**Data for processing**
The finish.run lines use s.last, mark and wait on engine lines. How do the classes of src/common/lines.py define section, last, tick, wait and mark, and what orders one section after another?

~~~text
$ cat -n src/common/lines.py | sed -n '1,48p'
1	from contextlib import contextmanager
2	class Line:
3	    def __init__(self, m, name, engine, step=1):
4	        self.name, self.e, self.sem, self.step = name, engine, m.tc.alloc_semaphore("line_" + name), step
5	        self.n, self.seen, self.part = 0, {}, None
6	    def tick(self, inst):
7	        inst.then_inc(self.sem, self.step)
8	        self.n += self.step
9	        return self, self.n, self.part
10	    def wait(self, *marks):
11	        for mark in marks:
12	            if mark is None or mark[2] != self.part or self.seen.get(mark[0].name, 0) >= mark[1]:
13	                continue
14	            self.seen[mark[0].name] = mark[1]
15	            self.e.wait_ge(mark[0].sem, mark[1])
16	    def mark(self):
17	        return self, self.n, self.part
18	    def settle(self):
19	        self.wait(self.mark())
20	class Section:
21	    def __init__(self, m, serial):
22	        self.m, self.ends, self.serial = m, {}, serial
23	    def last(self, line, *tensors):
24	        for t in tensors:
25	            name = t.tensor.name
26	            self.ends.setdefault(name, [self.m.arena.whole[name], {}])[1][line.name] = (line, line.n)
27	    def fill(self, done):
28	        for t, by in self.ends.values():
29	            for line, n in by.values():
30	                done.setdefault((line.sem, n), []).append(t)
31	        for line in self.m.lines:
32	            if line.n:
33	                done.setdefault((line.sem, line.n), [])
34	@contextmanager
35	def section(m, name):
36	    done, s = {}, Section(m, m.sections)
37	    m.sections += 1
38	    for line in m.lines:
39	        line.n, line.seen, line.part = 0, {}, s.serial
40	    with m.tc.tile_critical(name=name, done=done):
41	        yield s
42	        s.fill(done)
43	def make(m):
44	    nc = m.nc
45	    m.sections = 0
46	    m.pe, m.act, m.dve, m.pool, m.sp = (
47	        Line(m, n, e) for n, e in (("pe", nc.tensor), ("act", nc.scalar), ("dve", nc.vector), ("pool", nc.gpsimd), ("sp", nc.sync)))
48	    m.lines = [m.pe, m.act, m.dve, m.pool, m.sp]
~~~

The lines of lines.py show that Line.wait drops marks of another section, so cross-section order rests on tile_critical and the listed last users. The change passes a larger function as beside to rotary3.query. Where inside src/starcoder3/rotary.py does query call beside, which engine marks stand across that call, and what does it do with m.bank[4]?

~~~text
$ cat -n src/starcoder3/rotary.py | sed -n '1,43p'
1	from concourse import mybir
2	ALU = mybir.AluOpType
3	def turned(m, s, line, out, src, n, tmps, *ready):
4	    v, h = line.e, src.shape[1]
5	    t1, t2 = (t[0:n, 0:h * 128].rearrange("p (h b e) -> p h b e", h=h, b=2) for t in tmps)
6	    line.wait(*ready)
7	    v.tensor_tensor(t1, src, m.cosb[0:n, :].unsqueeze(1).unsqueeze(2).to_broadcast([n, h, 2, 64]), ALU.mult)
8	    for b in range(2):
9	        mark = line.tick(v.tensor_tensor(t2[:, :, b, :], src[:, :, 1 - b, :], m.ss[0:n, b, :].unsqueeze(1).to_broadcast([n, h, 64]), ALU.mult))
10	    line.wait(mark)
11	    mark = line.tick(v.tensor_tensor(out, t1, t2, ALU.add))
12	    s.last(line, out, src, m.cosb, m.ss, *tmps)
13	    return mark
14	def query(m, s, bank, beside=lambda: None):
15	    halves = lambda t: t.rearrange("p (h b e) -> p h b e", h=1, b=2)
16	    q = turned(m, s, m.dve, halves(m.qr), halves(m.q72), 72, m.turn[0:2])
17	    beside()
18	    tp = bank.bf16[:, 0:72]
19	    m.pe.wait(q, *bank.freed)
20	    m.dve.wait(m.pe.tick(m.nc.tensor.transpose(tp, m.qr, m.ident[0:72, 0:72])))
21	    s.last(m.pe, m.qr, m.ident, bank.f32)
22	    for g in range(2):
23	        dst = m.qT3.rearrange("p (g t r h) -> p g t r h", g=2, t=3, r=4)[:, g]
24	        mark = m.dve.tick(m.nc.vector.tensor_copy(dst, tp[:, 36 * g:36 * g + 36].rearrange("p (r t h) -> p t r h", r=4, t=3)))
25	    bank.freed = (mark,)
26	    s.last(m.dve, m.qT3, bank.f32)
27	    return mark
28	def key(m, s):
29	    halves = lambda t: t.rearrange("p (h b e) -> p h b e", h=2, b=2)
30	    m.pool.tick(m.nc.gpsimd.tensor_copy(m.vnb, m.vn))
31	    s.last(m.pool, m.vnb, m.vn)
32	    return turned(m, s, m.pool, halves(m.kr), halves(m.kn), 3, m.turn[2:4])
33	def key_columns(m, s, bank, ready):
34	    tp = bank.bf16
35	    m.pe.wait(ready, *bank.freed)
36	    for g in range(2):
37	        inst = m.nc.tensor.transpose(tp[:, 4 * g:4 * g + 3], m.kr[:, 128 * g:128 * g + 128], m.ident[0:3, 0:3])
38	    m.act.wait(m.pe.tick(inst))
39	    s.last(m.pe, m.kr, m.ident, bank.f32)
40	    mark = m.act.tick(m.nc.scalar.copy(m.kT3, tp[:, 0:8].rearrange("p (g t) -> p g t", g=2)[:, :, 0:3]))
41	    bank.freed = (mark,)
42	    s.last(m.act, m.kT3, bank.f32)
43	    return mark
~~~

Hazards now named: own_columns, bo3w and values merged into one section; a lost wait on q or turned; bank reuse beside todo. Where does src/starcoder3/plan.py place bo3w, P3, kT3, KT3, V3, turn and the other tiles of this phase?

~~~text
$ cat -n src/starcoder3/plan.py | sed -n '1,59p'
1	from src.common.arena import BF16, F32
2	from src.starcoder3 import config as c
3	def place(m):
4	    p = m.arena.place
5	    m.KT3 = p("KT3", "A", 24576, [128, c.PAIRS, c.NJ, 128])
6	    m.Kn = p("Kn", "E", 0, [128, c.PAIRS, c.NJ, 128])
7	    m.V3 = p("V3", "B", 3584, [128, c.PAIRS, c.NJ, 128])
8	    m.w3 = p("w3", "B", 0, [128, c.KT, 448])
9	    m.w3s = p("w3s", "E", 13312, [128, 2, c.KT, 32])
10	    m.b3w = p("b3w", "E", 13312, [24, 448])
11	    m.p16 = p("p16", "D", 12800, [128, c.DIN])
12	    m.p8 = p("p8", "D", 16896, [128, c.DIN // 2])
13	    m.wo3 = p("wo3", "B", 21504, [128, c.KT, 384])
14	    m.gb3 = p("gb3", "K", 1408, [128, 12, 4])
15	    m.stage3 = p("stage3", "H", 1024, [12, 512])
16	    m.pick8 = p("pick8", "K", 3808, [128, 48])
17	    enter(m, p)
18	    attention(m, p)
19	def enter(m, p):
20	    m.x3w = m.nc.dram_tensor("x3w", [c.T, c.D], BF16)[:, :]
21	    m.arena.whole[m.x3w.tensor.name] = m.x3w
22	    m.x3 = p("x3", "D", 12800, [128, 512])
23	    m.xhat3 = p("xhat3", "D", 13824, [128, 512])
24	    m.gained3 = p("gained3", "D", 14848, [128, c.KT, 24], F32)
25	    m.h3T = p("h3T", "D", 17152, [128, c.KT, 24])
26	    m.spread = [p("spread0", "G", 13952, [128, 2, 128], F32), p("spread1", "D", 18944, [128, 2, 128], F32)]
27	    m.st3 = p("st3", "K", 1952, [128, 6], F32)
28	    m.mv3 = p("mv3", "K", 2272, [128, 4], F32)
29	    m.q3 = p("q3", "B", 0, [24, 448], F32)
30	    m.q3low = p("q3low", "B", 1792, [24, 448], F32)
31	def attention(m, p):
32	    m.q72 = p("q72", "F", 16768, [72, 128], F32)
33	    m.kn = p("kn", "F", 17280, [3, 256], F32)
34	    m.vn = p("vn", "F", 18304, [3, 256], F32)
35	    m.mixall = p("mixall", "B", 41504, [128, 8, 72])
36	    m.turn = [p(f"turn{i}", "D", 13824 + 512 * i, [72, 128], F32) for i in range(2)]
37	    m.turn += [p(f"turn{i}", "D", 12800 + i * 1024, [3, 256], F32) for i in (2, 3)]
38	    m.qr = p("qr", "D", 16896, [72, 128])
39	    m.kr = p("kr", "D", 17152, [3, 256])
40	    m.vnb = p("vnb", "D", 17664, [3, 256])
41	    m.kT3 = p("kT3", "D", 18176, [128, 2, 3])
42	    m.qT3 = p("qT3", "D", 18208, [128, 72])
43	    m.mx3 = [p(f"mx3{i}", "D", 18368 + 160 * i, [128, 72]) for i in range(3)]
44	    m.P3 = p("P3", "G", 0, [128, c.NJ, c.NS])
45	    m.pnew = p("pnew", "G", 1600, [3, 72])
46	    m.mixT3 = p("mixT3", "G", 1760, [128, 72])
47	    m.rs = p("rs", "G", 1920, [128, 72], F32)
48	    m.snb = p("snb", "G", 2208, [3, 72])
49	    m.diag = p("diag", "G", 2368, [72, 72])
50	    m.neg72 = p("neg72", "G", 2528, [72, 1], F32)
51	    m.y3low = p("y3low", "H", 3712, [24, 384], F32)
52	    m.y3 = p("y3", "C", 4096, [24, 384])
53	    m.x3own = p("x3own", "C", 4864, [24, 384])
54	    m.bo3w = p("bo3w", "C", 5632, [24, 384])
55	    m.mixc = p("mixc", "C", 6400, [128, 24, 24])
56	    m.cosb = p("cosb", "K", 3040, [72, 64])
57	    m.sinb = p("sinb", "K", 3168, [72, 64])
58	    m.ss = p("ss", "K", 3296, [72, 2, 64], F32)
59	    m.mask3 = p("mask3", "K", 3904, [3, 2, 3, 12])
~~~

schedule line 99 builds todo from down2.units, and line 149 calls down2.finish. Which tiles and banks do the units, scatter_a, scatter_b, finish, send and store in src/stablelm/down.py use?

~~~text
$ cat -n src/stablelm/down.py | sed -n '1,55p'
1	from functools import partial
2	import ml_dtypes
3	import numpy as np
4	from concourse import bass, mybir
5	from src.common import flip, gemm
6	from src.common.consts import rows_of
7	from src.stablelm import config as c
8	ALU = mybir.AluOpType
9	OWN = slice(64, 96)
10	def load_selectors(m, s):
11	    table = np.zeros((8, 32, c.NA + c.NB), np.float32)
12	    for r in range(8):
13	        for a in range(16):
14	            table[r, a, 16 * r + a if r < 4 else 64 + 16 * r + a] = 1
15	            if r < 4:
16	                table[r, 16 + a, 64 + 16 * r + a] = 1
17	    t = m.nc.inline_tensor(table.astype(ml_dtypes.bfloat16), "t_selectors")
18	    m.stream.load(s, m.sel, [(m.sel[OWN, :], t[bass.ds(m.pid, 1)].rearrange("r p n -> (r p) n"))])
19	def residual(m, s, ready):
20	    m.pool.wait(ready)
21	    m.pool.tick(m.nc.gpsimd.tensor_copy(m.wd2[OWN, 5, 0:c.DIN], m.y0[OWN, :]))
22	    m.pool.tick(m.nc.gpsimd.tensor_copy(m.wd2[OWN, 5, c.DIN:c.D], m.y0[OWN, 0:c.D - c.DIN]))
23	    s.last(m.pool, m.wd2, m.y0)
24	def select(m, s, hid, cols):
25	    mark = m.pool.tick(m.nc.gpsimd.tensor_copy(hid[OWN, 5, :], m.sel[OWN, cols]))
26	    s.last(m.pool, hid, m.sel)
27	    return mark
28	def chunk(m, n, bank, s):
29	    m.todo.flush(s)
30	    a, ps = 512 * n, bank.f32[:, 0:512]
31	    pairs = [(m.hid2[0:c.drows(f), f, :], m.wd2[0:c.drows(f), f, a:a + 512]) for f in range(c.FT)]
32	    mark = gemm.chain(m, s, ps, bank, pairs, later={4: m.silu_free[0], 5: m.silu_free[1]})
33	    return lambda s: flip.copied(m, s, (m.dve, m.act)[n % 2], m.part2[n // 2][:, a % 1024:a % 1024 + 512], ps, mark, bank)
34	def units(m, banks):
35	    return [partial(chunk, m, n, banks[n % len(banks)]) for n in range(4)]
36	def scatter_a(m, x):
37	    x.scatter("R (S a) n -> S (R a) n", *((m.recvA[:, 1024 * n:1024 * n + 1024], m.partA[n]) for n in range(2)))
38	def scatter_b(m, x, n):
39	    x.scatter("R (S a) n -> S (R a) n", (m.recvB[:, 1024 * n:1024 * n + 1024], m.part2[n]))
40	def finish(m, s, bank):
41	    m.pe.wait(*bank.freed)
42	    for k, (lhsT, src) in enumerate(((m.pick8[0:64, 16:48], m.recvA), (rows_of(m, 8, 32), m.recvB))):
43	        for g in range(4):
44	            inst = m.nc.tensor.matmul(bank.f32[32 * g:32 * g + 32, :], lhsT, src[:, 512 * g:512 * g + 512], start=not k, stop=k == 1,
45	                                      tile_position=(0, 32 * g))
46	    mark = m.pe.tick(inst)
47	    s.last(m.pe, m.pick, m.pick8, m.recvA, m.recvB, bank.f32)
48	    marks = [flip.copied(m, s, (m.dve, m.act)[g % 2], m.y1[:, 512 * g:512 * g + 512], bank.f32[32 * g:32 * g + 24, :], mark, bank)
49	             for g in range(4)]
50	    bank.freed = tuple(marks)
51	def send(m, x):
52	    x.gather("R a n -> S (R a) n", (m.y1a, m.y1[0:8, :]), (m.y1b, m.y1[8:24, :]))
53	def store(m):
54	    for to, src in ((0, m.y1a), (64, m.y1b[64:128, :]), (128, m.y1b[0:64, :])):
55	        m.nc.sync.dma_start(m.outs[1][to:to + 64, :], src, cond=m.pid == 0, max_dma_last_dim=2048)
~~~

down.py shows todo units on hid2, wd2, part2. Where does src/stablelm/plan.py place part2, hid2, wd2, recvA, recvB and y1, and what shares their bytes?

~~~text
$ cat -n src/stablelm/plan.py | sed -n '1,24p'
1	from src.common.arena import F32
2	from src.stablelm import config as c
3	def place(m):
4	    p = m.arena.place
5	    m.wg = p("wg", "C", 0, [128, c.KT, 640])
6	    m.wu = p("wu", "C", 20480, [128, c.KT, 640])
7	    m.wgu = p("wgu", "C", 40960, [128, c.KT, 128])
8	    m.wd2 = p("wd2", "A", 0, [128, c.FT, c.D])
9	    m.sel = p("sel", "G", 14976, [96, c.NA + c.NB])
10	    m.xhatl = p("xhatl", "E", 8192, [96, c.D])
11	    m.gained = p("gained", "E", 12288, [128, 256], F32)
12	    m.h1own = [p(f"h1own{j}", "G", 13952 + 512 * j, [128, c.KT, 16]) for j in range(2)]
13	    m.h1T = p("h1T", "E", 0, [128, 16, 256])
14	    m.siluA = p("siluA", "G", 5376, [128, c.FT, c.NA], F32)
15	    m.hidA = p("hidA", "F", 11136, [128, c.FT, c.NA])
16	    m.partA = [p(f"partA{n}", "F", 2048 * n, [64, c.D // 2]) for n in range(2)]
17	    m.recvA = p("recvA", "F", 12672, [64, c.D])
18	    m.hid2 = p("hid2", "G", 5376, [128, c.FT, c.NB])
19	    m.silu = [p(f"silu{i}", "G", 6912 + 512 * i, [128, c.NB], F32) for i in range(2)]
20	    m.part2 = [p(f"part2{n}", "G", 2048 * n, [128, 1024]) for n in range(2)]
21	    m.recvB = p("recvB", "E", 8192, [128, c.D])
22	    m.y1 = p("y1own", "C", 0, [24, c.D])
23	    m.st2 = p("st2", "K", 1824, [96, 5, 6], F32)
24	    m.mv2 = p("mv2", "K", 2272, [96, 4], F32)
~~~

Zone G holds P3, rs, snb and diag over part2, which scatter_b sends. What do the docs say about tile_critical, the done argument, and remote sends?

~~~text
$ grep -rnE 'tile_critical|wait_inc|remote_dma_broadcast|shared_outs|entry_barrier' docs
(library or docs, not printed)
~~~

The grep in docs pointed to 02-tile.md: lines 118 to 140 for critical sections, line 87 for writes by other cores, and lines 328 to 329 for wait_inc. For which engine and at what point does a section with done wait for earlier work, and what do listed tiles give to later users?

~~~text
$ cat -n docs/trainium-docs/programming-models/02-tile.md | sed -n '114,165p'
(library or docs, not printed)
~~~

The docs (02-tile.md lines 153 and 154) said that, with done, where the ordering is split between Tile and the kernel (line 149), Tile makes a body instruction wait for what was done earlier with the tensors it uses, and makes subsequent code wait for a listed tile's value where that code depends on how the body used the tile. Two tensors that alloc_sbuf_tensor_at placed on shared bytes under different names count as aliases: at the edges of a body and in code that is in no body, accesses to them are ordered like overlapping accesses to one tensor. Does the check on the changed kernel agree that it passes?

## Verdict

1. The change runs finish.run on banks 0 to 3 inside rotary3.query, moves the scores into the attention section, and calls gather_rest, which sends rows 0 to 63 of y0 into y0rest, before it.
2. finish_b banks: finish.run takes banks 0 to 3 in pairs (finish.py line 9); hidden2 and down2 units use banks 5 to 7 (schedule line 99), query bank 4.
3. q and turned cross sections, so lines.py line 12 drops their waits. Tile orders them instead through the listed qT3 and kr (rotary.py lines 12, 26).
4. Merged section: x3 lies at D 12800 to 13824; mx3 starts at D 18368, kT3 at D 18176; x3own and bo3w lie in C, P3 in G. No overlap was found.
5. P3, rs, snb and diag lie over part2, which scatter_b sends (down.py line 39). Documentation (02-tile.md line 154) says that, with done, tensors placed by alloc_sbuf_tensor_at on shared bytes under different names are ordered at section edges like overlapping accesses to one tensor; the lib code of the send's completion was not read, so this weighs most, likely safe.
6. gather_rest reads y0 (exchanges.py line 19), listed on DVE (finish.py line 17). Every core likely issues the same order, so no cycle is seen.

**Task description**
In the entries above, find each line that includes the string "step" and copy it.

**Written answer**
3	    def __init__(self, m, name, engine, step=1):
4	        self.name, self.e, self.sem, self.step = name, engine, m.tc.alloc_semaphore("line_" + name), step
7	        inst.then_inc(self.sem, self.step)
8	        self.n += self.step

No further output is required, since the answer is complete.